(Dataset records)

"""

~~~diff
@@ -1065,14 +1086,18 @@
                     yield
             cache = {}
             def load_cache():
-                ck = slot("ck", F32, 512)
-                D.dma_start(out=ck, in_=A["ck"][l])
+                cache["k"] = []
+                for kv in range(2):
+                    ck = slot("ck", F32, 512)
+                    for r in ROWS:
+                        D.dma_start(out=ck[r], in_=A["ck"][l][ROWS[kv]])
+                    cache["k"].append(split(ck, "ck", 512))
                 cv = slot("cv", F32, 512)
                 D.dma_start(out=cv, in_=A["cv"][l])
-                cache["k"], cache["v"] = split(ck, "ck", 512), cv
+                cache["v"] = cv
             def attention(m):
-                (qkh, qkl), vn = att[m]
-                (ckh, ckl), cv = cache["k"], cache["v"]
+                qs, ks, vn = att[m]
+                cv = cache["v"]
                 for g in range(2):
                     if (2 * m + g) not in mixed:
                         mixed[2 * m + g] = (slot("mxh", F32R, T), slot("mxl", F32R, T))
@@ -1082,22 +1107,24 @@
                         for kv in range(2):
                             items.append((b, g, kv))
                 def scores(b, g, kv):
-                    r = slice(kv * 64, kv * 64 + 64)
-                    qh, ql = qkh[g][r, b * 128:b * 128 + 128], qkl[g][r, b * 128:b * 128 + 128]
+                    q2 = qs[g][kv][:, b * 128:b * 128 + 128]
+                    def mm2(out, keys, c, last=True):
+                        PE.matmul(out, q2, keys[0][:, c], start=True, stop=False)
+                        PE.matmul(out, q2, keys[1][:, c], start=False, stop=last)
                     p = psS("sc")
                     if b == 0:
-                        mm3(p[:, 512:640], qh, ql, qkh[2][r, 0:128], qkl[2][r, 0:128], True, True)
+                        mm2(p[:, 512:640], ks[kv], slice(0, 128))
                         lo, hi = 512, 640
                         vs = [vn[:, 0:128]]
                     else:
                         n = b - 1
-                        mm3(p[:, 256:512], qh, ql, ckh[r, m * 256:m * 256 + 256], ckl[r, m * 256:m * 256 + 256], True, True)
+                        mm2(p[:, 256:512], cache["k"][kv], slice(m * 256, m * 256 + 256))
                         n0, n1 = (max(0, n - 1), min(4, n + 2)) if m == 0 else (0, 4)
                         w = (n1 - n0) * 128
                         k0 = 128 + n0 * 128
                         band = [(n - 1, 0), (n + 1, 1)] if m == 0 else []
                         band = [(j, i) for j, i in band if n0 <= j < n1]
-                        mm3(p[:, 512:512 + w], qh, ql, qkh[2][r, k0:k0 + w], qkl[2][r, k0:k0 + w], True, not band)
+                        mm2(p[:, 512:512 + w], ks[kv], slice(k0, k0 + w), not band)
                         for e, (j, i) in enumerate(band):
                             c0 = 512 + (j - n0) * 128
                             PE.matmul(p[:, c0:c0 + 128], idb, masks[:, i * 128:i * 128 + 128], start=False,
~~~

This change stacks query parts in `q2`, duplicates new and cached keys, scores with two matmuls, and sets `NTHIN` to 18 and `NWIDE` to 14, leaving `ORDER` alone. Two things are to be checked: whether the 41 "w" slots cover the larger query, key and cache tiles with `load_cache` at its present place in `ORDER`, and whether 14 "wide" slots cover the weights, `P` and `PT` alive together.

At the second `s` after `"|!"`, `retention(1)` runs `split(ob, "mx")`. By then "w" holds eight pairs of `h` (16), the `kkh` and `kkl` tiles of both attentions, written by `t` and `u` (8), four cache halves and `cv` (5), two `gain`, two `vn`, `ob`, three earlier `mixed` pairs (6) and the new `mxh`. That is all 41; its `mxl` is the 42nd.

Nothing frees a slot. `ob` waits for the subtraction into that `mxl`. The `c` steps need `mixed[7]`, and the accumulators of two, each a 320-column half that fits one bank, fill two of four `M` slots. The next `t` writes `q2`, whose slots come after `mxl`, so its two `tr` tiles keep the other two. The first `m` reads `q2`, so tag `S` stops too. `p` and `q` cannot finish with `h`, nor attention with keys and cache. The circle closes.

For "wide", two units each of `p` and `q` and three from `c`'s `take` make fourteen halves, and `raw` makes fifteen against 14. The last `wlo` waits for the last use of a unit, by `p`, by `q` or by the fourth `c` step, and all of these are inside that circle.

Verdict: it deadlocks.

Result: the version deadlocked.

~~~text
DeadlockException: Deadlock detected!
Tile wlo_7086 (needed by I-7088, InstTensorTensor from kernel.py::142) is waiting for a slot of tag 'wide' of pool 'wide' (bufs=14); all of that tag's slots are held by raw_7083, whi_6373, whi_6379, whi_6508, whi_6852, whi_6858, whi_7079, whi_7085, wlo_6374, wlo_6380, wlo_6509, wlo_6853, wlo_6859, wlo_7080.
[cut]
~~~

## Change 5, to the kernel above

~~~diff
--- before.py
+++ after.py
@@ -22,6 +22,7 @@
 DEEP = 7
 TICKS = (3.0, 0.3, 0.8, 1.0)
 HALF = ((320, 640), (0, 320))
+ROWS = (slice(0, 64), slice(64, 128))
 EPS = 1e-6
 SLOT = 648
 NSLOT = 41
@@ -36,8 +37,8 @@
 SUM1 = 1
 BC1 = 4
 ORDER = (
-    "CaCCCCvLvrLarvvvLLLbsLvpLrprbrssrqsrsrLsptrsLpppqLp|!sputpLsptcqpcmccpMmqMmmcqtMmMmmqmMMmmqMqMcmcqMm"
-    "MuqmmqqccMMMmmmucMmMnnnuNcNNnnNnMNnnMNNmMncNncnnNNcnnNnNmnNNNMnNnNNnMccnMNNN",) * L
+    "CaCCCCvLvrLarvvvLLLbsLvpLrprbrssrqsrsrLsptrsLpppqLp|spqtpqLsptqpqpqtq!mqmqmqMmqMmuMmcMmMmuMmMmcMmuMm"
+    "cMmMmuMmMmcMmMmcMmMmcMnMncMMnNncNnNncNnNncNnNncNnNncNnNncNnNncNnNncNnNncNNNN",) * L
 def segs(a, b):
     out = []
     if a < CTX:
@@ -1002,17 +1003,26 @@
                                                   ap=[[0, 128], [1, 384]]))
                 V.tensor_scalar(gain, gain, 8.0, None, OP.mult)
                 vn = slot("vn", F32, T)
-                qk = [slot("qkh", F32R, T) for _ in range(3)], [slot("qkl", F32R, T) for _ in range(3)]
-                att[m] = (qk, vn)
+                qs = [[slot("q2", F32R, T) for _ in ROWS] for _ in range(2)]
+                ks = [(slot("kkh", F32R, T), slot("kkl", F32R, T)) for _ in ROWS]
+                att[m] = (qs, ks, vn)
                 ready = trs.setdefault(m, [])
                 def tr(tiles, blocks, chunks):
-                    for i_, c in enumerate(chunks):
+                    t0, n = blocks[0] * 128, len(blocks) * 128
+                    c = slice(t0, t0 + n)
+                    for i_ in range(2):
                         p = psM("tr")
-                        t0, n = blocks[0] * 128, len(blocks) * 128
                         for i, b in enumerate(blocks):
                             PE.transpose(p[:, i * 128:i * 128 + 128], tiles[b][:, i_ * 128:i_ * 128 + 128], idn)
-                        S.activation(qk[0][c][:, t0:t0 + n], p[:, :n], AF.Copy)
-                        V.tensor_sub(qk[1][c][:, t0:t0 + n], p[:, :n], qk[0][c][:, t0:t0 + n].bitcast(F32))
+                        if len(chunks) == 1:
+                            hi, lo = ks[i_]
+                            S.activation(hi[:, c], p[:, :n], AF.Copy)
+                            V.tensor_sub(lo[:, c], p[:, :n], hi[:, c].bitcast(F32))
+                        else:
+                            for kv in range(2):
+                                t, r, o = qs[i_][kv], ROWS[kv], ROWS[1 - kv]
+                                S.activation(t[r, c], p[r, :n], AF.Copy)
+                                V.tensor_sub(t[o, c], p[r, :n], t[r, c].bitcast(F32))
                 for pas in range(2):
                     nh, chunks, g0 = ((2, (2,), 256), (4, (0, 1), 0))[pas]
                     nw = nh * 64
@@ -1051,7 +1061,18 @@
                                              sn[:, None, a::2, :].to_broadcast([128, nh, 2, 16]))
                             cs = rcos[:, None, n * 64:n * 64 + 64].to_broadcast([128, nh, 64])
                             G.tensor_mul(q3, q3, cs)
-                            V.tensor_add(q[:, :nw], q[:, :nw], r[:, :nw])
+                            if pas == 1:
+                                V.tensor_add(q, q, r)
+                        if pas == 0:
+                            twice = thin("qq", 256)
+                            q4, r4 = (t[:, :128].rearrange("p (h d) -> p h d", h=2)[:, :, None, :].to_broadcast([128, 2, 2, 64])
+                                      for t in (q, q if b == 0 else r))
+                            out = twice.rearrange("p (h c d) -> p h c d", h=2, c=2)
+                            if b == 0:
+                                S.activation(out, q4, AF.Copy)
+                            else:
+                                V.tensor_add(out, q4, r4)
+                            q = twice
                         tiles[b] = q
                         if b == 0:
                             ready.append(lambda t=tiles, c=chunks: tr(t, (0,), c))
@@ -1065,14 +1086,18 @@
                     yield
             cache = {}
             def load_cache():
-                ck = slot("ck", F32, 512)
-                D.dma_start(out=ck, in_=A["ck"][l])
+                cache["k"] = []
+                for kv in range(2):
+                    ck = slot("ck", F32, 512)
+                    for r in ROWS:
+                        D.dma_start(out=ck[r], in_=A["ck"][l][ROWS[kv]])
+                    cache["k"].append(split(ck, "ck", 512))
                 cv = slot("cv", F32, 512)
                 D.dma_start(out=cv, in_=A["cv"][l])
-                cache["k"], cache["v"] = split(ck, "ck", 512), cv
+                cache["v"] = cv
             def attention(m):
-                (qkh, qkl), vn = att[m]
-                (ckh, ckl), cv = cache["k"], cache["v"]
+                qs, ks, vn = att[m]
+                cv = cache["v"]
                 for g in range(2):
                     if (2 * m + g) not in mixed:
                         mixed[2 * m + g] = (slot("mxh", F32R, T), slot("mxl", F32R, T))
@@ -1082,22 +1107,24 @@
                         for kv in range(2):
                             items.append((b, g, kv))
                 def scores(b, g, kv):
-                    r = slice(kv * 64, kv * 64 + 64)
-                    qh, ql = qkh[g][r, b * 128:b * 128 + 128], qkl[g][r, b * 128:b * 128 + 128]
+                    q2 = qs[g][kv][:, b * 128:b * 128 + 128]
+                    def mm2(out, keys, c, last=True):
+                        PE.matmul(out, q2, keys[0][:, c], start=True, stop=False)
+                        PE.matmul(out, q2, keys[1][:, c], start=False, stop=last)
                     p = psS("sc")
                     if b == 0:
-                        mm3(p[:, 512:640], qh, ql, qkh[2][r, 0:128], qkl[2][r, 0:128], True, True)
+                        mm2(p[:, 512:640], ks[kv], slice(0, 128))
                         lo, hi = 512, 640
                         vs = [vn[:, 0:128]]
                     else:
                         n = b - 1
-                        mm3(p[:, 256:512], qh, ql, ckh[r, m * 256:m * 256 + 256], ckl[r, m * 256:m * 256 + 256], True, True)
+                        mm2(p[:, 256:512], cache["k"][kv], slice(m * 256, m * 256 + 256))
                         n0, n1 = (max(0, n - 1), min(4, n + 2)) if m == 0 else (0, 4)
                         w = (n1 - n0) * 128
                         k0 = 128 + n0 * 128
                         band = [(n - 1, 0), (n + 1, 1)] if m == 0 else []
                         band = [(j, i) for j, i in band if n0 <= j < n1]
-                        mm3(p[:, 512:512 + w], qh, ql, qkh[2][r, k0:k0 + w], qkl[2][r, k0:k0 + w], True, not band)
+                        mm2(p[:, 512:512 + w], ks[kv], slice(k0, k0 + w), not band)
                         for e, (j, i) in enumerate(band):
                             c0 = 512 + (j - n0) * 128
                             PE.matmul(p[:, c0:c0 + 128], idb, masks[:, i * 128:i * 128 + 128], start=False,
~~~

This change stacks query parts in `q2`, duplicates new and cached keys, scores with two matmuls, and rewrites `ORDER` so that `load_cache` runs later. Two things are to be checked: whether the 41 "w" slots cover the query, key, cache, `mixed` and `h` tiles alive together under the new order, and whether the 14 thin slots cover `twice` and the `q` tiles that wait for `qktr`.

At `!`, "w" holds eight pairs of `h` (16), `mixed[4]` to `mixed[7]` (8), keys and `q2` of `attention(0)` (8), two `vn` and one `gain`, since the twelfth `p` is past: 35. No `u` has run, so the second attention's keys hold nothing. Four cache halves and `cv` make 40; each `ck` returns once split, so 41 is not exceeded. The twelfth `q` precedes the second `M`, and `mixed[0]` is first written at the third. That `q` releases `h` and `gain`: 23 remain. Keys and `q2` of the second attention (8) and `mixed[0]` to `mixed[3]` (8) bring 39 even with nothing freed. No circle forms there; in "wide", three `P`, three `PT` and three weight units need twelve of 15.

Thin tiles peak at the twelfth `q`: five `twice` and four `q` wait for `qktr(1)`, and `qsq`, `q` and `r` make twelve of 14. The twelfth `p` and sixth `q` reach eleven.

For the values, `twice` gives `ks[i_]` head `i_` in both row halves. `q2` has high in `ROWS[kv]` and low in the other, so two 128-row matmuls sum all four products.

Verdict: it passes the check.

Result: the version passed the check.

"""

**Problem to solve:** From the data above, return every line from the line that has "matmuls, and sets" up to and including the line that has "DeadlockException: Deadlock detected!", exactly.

**Solution for this task:**
This change stacks query parts in `q2`, duplicates new and cached keys, scores with two matmuls, and sets `NTHIN` to 18 and `NWIDE` to 14, leaving `ORDER` alone. Two things are to be checked: whether the 41 "w" slots cover the larger query, key and cache tiles with `load_cache` at its present place in `ORDER`, and whether 14 "wide" slots cover the weights, `P` and `PT` alive together.

At the second `s` after `"|!"`, `retention(1)` runs `split(ob, "mx")`. By then "w" holds eight pairs of `h` (16), the `kkh` and `kkl` tiles of both attentions, written by `t` and `u` (8), four cache halves and `cv` (5), two `gain`, two `vn`, `ob`, three earlier `mixed` pairs (6) and the new `mxh`. That is all 41; its `mxl` is the 42nd.

Nothing frees a slot. `ob` waits for the subtraction into that `mxl`. The `c` steps need `mixed[7]`, and the accumulators of two, each a 320-column half that fits one bank, fill two of four `M` slots. The next `t` writes `q2`, whose slots come after `mxl`, so its two `tr` tiles keep the other two. The first `m` reads `q2`, so tag `S` stops too. `p` and `q` cannot finish with `h`, nor attention with keys and cache. The circle closes.

For "wide", two units each of `p` and `q` and three from `c`'s `take` make fourteen halves, and `raw` makes fifteen against 14. The last `wlo` waits for the last use of a unit, by `p`, by `q` or by the fourth `c` step, and all of these are inside that circle.

Verdict: it deadlocks.

Result: the version deadlocked.

~~~text
DeadlockException: Deadlock detected!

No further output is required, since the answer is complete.